== Task instructions ==
Restate word for word the lines of the entries below, starting with the line that holds "pad [128,896] in" and ending with the line that holds "3. Banks 4/5", and no others.

[Stored data]
——————

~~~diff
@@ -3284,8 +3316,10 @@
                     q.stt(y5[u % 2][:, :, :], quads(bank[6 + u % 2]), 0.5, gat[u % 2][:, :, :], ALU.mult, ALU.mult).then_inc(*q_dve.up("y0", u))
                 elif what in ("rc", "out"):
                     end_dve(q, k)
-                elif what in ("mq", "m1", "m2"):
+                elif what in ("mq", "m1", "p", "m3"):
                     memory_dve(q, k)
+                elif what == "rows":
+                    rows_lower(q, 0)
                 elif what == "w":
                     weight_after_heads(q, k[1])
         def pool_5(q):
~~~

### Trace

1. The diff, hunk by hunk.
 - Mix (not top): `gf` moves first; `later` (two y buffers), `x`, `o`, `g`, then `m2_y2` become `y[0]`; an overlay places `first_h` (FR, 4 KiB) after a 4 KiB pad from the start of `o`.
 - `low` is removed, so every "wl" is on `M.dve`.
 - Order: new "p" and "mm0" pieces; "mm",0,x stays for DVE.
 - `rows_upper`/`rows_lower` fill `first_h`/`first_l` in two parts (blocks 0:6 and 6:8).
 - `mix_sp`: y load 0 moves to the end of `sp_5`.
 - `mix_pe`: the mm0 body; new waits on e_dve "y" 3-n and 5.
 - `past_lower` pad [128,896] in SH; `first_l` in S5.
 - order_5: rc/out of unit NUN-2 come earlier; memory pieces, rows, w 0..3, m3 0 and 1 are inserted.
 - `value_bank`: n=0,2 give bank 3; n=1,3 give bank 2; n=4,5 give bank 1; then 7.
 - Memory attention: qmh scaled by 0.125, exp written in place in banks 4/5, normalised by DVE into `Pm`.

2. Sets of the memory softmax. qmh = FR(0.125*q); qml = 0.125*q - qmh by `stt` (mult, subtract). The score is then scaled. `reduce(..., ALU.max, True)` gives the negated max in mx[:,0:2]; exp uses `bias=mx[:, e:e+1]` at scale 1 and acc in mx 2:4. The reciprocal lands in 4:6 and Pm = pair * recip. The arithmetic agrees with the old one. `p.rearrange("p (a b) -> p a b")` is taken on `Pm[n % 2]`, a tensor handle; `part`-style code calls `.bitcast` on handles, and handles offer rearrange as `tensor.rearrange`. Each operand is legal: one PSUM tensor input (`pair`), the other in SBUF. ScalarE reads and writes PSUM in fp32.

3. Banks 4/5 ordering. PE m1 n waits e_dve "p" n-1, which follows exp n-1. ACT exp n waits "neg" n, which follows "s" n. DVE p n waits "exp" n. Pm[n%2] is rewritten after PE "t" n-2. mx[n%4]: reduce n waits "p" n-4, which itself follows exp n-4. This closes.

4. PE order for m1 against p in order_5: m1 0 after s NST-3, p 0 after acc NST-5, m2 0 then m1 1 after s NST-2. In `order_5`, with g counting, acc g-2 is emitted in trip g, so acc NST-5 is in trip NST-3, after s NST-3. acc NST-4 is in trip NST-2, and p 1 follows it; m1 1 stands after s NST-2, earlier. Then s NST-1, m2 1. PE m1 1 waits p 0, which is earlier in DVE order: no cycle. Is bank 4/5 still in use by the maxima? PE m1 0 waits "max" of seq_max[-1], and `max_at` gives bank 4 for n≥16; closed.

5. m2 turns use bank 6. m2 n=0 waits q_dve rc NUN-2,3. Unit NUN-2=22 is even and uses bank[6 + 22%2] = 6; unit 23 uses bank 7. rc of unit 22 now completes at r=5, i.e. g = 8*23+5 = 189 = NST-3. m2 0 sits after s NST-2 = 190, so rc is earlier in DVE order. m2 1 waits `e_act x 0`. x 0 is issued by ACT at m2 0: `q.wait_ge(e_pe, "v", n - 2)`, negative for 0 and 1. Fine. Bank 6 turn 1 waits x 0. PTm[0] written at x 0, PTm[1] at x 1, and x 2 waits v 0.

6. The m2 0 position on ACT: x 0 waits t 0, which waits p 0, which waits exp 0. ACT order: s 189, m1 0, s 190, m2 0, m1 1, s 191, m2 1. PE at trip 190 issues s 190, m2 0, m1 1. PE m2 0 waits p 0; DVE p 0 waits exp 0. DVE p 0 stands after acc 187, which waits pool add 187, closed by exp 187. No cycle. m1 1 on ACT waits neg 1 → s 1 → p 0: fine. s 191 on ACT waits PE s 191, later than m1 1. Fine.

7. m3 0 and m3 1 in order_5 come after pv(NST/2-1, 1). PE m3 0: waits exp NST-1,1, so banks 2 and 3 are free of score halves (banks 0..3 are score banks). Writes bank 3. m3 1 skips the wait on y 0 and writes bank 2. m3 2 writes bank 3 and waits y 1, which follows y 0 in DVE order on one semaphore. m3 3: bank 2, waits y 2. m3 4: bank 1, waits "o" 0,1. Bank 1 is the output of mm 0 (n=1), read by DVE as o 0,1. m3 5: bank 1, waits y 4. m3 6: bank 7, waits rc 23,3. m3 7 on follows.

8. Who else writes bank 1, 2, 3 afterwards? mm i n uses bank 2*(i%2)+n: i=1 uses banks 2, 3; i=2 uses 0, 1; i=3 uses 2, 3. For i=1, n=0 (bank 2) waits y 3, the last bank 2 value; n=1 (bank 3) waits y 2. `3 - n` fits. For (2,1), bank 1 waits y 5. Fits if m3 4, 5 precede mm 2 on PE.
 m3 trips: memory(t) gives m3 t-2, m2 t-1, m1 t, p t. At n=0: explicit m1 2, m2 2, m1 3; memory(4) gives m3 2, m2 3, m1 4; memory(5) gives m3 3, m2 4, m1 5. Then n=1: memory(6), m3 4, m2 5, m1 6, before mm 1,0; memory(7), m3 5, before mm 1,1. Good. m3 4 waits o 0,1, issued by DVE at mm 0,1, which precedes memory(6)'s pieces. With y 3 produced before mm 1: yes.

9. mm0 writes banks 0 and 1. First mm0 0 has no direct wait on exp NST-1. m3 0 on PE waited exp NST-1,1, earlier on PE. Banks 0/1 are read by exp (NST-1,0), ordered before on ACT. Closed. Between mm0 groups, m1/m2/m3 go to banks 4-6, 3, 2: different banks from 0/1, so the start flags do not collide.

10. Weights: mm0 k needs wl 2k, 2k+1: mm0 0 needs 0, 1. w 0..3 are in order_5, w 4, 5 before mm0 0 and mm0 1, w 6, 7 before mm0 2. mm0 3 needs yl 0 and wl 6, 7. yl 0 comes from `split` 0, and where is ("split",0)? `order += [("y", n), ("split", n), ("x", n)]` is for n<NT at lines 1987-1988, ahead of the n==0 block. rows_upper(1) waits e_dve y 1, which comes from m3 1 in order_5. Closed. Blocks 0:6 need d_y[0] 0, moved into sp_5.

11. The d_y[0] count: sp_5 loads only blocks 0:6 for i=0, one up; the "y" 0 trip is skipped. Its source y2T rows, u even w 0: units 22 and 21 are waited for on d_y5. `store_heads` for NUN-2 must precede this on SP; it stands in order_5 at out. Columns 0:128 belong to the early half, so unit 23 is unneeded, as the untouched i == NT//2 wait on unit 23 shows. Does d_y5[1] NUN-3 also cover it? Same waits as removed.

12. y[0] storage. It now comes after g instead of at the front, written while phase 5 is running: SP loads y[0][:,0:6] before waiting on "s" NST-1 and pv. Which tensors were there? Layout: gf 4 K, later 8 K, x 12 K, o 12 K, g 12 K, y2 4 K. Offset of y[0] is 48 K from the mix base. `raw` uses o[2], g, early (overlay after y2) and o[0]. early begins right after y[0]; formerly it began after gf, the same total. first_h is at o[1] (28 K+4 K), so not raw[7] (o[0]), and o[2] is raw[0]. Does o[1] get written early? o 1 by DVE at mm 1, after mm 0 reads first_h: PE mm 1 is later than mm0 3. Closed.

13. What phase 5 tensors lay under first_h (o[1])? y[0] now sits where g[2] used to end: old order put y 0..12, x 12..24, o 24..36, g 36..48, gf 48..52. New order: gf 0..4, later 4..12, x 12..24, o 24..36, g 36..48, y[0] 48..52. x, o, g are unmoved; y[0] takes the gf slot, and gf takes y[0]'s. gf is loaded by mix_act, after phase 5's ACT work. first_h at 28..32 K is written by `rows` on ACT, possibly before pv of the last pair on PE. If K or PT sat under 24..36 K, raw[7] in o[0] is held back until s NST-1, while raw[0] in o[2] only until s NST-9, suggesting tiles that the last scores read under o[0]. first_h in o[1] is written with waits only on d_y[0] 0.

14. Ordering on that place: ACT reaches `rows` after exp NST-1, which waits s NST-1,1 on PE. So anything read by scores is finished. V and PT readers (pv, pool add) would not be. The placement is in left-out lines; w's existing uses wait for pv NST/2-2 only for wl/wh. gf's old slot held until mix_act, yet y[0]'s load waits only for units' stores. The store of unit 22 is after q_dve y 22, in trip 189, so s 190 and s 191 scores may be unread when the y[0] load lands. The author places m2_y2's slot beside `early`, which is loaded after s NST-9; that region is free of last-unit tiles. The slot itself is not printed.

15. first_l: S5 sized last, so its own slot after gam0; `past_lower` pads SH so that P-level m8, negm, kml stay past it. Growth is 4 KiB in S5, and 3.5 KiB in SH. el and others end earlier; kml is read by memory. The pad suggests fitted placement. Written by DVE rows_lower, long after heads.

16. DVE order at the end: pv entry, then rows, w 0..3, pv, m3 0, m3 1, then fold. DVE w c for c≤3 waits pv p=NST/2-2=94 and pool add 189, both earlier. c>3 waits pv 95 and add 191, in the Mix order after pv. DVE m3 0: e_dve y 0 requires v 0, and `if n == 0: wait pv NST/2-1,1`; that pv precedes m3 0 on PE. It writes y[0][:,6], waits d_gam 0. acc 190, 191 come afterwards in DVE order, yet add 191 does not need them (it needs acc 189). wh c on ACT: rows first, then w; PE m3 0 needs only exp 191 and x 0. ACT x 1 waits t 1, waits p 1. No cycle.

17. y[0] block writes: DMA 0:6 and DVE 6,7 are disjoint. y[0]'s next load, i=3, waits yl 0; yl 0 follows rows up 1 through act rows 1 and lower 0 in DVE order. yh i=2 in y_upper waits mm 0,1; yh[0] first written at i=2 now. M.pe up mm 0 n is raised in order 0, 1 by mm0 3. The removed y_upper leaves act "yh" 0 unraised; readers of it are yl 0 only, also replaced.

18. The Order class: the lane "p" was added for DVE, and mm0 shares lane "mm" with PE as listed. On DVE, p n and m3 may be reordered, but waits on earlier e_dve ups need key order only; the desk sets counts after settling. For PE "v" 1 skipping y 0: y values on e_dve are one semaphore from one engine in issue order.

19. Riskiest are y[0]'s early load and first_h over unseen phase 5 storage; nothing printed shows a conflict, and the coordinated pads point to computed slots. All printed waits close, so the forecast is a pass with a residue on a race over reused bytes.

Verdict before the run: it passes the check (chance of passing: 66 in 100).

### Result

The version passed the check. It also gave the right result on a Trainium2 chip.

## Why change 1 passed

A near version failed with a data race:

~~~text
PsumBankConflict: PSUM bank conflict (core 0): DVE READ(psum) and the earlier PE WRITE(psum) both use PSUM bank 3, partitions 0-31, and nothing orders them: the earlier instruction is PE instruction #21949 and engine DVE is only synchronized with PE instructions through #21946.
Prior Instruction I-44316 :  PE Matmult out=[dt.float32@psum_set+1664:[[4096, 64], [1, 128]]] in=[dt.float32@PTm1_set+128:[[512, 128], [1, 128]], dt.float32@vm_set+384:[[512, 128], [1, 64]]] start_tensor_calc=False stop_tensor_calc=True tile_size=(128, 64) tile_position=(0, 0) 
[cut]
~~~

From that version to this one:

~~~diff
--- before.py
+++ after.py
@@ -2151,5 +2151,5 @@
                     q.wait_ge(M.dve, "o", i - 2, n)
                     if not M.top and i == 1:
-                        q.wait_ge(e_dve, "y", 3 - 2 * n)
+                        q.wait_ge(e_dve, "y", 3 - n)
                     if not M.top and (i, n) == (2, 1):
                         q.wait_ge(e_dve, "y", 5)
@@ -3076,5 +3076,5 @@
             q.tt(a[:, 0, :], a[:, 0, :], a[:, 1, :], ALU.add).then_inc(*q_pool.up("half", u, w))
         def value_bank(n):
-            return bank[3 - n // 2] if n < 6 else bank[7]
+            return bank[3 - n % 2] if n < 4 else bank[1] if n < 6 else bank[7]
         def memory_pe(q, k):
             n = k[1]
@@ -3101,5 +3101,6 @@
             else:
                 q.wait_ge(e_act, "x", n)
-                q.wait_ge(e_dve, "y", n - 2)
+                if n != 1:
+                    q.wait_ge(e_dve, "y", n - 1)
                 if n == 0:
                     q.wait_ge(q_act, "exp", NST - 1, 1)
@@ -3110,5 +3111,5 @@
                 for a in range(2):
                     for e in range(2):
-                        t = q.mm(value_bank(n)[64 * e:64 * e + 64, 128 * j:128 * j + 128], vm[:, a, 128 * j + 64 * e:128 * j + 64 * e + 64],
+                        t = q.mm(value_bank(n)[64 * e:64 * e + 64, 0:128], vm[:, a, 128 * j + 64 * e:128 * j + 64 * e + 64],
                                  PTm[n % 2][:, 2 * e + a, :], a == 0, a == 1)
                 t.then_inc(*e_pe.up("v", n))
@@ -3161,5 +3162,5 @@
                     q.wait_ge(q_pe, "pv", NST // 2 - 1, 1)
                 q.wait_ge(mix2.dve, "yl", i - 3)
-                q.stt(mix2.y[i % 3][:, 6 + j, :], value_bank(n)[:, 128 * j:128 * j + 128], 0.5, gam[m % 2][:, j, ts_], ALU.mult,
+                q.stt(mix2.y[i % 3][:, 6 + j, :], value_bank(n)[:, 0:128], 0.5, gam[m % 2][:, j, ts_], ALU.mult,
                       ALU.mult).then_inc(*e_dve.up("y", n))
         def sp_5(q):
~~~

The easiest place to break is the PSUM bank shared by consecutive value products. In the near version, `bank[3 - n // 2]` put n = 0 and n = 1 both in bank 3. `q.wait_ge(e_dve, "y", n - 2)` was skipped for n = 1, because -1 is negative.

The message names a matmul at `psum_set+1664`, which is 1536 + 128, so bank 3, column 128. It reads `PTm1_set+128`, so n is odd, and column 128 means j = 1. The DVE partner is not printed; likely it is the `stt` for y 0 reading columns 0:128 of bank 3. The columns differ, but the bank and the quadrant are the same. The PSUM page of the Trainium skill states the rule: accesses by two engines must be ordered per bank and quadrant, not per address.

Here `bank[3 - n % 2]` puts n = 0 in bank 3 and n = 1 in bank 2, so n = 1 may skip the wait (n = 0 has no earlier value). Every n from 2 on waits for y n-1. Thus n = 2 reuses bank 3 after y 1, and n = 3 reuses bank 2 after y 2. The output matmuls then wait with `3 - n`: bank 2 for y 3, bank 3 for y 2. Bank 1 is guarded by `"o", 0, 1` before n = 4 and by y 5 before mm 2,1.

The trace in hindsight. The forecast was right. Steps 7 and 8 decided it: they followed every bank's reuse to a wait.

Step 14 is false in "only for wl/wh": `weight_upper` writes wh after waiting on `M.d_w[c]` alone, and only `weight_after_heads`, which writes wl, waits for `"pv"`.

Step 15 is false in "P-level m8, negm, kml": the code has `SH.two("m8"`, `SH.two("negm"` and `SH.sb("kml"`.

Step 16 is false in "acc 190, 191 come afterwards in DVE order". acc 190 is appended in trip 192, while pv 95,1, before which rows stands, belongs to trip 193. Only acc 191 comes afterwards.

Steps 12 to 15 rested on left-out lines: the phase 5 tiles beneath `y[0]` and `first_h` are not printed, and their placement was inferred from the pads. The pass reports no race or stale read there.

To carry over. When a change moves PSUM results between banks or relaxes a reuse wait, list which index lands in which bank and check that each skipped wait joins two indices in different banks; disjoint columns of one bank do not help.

——————

== Solution to this task ==
 - `past_lower` pad [128,896] in SH; `first_l` in S5.
 - order_5: rc/out of unit NUN-2 come earlier; memory pieces, rows, w 0..3, m3 0 and 1 are inserted.
 - `value_bank`: n=0,2 give bank 3; n=1,3 give bank 2; n=4,5 give bank 1; then 7.
 - Memory attention: qmh scaled by 0.125, exp written in place in banks 4/5, normalised by DVE into `Pm`.

2. Sets of the memory softmax. qmh = FR(0.125*q); qml = 0.125*q - qmh by `stt` (mult, subtract). The score is then scaled. `reduce(..., ALU.max, True)` gives the negated max in mx[:,0:2]; exp uses `bias=mx[:, e:e+1]` at scale 1 and acc in mx 2:4. The reciprocal lands in 4:6 and Pm = pair * recip. The arithmetic agrees with the old one. `p.rearrange("p (a b) -> p a b")` is taken on `Pm[n % 2]`, a tensor handle; `part`-style code calls `.bitcast` on handles, and handles offer rearrange as `tensor.rearrange`. Each operand is legal: one PSUM tensor input (`pair`), the other in SBUF. ScalarE reads and writes PSUM in fp32.

3. Banks 4/5 ordering. PE m1 n waits e_dve "p" n-1, which follows exp n-1. ACT exp n waits "neg" n, which follows "s" n. DVE p n waits "exp" n. Pm[n%2] is rewritten after PE "t" n-2. mx[n%4]: reduce n waits "p" n-4, which itself follows exp n-4. This closes.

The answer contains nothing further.